Start of Data supplied
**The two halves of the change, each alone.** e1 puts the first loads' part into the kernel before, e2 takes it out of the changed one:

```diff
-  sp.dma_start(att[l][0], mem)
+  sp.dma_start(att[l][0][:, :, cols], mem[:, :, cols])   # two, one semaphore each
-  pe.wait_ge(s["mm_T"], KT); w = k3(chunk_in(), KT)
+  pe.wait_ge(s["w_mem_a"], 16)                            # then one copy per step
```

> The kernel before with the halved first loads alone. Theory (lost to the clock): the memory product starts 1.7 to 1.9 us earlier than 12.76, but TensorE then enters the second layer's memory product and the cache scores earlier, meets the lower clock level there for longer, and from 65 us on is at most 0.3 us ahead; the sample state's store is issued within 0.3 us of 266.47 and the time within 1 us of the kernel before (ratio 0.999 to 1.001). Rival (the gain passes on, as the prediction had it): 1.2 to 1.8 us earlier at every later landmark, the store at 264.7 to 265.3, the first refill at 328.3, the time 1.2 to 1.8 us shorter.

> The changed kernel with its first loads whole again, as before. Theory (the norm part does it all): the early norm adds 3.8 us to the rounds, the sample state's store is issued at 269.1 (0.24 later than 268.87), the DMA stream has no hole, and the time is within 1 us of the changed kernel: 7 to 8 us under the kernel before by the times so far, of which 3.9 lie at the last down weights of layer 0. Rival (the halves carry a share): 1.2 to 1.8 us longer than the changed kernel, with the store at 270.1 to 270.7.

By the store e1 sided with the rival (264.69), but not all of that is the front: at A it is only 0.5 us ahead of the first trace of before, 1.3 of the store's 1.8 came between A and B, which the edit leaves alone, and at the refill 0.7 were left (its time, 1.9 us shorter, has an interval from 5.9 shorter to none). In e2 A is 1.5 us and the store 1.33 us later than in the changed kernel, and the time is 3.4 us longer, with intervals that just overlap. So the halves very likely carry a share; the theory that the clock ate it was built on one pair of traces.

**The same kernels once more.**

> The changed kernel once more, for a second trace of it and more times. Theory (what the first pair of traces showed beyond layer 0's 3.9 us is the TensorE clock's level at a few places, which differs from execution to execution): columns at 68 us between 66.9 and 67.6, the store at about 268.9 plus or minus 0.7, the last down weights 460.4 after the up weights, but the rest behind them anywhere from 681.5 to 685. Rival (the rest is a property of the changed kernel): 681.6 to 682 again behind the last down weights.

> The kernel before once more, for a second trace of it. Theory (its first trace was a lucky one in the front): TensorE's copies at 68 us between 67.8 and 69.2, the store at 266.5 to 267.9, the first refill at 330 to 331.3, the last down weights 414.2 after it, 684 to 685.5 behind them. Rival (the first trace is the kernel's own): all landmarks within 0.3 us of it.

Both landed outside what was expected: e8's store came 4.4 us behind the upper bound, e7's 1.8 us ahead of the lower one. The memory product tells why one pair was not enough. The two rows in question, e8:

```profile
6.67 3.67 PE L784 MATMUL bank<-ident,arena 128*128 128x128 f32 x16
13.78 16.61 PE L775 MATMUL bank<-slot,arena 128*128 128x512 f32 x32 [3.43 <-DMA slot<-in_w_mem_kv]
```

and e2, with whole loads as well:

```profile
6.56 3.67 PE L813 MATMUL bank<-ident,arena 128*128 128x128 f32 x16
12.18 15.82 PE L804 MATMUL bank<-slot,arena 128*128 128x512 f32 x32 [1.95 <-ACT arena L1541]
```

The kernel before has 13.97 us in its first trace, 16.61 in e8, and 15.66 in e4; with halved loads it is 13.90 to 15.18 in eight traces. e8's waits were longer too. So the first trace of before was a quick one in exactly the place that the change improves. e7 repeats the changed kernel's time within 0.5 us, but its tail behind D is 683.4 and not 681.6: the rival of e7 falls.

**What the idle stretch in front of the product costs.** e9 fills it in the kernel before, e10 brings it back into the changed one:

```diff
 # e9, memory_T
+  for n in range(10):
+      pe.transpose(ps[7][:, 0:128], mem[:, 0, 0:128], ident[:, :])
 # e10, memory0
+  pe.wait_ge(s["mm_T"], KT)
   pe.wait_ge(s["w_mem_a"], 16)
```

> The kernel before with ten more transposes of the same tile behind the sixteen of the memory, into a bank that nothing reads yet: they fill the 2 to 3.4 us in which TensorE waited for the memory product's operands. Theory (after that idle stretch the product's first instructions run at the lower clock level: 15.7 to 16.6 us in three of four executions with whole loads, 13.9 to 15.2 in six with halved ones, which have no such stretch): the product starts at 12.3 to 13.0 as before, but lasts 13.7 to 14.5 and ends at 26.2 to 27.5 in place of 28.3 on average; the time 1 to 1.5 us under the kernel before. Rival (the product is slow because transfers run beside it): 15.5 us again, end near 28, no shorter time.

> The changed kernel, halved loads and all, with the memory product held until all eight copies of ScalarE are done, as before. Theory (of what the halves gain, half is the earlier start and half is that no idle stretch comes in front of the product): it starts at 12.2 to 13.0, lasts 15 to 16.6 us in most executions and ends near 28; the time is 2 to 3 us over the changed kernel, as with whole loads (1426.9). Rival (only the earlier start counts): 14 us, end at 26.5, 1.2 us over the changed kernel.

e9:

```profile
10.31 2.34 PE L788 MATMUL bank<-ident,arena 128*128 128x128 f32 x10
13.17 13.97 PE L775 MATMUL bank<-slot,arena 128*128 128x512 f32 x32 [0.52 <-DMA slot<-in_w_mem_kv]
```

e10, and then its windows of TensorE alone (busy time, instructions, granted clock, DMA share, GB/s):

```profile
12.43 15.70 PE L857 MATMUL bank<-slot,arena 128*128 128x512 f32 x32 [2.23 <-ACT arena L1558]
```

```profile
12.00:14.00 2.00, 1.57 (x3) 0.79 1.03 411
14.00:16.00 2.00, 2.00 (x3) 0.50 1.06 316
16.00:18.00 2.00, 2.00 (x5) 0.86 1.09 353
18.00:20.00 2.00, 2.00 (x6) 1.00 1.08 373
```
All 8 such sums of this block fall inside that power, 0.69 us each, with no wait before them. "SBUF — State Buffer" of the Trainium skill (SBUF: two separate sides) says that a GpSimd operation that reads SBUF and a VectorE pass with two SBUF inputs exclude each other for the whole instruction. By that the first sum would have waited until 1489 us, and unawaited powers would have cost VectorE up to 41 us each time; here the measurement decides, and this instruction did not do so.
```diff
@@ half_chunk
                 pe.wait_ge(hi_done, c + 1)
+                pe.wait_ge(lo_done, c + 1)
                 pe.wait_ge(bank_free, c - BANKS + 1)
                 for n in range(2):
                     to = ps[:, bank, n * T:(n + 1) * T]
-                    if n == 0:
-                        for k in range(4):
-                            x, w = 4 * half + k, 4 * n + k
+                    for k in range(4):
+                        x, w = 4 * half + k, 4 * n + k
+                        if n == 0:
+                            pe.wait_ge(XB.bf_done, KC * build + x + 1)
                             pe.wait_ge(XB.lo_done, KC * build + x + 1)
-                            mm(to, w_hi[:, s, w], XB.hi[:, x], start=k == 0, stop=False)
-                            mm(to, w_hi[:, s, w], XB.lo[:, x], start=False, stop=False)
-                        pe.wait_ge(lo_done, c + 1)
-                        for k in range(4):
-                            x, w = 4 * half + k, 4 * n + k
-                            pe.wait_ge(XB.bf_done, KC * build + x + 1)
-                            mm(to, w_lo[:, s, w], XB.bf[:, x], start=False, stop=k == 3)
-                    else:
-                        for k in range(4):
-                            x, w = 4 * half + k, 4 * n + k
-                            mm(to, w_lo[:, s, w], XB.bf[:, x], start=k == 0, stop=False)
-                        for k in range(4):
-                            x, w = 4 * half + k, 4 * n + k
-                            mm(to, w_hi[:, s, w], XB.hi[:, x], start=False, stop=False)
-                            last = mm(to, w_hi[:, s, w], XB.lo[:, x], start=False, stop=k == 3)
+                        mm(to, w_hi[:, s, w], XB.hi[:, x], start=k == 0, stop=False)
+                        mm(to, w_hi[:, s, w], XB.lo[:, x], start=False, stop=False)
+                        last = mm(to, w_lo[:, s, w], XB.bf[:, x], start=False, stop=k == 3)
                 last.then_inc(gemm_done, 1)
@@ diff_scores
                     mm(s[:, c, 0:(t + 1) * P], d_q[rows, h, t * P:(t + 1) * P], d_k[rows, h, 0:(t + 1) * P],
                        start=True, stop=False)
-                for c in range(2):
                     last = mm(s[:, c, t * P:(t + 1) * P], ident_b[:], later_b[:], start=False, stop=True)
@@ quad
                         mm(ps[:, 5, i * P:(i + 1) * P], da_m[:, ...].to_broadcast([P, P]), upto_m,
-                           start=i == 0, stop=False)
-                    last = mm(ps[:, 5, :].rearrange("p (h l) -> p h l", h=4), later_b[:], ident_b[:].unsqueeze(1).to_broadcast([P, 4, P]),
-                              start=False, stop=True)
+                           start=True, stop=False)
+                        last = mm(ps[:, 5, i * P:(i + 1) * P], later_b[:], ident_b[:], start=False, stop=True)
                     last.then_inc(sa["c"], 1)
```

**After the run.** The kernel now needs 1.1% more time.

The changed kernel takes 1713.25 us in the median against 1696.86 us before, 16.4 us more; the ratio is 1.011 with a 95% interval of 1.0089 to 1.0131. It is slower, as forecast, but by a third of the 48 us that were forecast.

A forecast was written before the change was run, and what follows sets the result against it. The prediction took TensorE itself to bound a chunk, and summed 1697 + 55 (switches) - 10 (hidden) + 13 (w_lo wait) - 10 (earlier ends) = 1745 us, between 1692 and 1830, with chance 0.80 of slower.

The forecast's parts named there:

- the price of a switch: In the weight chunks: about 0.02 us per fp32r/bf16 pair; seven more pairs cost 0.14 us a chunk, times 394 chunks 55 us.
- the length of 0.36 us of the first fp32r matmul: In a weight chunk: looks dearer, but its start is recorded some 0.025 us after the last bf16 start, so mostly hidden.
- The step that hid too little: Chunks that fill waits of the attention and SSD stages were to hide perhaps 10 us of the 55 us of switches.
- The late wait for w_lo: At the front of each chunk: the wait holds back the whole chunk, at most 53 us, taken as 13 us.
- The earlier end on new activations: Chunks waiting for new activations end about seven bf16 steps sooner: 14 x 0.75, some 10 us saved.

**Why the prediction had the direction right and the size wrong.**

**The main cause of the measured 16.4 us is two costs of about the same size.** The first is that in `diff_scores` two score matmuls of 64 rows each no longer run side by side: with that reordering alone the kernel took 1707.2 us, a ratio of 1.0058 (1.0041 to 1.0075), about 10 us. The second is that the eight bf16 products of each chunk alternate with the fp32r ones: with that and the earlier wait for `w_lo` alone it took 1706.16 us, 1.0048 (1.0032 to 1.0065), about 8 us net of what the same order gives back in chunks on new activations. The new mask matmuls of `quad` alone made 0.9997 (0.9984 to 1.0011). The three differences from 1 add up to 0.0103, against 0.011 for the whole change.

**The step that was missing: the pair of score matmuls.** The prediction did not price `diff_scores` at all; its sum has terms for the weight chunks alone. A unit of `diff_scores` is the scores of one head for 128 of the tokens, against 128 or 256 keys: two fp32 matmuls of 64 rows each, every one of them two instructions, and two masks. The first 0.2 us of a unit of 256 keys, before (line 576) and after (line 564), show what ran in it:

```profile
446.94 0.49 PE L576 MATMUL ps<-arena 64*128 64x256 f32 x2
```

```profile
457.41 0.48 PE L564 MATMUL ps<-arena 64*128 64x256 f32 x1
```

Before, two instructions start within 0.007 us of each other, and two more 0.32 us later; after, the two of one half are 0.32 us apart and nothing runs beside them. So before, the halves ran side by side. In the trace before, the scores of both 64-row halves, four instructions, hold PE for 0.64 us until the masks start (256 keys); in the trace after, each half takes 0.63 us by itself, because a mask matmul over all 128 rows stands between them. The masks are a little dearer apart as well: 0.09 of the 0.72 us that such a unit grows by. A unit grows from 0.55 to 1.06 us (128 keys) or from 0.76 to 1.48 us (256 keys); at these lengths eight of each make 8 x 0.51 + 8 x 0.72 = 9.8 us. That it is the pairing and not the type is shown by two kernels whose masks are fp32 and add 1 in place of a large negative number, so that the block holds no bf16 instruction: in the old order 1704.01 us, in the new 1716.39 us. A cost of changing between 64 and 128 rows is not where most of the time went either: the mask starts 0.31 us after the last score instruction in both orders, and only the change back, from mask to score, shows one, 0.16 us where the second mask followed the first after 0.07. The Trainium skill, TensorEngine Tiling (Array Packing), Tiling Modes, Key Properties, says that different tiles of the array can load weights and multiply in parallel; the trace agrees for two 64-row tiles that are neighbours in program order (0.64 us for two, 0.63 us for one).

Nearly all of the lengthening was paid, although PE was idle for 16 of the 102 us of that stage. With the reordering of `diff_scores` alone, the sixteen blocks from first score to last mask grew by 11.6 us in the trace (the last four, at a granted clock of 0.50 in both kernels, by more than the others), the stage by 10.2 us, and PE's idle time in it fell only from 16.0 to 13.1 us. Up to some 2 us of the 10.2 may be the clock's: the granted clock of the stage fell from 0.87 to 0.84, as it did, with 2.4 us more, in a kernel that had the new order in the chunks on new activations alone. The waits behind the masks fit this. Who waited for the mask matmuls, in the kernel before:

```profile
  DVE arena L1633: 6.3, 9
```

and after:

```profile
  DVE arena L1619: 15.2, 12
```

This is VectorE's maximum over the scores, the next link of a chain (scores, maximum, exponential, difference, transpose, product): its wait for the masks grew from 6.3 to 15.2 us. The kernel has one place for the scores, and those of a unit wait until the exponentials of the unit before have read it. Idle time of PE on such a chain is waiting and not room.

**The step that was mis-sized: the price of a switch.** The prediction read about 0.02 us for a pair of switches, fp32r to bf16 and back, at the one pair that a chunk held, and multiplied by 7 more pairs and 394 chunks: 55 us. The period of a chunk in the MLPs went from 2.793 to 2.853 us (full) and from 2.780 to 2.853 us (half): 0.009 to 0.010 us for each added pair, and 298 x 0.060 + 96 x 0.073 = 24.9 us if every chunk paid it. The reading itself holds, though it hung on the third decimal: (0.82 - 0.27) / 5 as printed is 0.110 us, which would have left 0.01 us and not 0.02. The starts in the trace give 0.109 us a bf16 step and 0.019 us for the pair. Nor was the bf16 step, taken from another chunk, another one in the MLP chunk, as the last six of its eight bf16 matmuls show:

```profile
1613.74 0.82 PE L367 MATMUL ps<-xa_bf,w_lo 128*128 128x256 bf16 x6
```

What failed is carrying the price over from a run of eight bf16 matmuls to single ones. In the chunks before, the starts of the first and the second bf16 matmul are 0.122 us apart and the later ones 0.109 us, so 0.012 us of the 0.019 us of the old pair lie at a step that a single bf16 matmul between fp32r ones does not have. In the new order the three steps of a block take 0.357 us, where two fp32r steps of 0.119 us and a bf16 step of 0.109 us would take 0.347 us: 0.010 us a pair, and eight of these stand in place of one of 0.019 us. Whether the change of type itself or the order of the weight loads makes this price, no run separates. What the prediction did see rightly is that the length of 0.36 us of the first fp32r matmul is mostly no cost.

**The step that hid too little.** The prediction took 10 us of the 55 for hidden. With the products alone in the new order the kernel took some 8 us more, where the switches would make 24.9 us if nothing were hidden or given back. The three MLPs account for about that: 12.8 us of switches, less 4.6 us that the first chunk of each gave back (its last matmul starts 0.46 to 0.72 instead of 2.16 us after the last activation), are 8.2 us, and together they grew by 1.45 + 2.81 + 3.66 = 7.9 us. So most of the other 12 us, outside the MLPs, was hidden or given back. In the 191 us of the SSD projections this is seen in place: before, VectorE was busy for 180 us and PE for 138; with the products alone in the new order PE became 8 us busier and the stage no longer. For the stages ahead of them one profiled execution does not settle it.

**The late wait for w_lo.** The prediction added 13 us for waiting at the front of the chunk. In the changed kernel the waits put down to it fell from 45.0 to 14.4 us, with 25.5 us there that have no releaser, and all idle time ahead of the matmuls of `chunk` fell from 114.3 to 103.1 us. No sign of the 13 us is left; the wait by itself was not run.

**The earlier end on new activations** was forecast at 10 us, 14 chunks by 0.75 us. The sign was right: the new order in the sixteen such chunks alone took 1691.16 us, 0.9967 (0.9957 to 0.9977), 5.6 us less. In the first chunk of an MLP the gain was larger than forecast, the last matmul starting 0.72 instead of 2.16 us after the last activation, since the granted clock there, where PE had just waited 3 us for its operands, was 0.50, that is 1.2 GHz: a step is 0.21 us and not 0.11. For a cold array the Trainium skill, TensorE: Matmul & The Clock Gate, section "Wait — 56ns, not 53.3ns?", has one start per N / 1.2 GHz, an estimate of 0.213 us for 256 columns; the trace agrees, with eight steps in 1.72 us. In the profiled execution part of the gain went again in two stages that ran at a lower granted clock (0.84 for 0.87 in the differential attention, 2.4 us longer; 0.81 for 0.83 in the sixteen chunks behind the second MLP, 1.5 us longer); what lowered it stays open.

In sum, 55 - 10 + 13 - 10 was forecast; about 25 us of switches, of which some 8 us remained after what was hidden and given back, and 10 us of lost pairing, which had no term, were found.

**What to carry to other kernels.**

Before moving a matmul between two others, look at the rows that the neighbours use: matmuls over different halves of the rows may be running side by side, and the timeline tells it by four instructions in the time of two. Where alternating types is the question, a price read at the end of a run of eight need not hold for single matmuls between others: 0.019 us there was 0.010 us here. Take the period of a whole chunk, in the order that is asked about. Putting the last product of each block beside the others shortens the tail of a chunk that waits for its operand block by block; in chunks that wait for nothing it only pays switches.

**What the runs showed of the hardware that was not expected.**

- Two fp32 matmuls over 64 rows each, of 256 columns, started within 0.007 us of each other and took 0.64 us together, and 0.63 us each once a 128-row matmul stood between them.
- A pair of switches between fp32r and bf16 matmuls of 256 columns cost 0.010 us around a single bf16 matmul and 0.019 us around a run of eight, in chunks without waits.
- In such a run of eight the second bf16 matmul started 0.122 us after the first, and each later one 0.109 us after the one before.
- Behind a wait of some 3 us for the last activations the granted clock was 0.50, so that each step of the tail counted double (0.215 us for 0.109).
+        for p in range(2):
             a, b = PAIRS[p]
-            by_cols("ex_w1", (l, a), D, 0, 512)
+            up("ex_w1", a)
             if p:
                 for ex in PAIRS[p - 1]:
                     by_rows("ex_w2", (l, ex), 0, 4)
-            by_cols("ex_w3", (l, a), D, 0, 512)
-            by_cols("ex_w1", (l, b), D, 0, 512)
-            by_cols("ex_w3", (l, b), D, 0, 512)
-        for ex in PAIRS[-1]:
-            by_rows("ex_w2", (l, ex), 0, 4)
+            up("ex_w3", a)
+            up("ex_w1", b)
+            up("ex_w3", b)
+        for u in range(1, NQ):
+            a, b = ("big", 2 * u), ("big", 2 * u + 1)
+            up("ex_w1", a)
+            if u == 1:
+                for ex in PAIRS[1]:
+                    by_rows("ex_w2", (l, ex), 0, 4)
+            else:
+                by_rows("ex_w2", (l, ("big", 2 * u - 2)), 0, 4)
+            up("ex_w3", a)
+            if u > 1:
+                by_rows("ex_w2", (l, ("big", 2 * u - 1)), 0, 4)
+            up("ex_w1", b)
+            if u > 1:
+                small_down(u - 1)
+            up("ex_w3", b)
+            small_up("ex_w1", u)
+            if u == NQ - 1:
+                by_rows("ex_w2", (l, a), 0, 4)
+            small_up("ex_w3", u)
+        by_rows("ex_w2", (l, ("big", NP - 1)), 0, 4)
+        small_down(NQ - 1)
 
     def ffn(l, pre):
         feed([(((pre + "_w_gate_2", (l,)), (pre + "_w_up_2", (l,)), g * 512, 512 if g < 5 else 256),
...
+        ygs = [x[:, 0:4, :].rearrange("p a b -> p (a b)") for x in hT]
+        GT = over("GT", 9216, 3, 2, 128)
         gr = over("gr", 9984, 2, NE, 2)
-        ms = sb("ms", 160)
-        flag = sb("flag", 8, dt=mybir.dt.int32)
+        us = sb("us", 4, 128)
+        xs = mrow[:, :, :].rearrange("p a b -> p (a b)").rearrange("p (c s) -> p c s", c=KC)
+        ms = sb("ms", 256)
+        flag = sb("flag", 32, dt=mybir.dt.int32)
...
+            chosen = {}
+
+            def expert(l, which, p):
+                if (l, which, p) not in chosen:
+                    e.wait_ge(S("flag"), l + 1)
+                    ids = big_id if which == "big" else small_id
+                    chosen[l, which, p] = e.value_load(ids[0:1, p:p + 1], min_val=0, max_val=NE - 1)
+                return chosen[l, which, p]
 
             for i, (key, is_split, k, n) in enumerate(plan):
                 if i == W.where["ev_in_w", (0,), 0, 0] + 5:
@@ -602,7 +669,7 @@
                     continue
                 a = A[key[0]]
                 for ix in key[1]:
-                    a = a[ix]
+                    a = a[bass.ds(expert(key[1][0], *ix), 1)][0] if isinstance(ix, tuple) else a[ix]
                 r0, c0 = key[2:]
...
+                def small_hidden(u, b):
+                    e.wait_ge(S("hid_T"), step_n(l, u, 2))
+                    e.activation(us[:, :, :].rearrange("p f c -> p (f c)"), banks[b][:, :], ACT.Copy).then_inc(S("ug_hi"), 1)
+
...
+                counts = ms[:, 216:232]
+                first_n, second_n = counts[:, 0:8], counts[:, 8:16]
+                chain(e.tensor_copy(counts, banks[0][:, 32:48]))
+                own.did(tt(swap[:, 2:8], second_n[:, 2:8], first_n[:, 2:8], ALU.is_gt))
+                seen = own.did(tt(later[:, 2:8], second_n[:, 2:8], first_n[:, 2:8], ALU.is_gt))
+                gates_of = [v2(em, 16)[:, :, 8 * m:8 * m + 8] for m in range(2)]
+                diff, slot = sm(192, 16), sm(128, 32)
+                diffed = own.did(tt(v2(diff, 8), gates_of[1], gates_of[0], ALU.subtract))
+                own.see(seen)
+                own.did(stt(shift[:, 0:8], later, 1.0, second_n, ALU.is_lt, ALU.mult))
End of Data supplied
Examine the records and report how many lines contain the string "started". Only the number should be given.

2